---- Material supplied
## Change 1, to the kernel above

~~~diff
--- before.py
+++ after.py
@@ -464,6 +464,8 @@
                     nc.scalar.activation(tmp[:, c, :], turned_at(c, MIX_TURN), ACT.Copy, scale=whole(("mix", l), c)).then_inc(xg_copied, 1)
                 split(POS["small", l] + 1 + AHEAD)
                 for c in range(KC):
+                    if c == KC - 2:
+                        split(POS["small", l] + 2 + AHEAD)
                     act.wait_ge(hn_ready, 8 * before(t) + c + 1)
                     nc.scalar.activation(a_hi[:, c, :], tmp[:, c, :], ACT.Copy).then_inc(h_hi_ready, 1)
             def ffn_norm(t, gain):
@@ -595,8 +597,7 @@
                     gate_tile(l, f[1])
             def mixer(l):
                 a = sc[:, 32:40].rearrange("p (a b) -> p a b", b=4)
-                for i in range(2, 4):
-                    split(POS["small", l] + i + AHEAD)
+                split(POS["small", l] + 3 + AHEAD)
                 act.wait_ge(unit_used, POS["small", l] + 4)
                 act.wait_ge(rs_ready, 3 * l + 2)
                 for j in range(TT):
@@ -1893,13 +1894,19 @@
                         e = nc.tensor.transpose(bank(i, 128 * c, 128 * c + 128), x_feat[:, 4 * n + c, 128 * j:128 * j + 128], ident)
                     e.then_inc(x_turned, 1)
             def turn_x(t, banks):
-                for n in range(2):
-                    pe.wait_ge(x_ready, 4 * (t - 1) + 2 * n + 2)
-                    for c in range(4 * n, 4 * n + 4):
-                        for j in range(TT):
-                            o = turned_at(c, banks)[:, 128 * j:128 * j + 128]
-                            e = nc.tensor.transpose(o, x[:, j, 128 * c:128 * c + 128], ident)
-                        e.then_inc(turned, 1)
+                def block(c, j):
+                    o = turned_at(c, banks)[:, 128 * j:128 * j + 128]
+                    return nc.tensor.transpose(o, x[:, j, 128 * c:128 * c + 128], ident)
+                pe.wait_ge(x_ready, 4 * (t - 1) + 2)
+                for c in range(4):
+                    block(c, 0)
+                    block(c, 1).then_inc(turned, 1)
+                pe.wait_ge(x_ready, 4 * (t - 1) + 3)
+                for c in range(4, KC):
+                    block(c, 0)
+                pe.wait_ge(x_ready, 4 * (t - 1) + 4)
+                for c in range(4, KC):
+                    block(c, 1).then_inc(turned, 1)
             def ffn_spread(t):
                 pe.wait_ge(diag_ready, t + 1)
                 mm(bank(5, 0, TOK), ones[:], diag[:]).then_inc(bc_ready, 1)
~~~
--------
## What you should do
Find the number of lines above that hold the word "Copy", then write that number by itself.

## Result for this task
2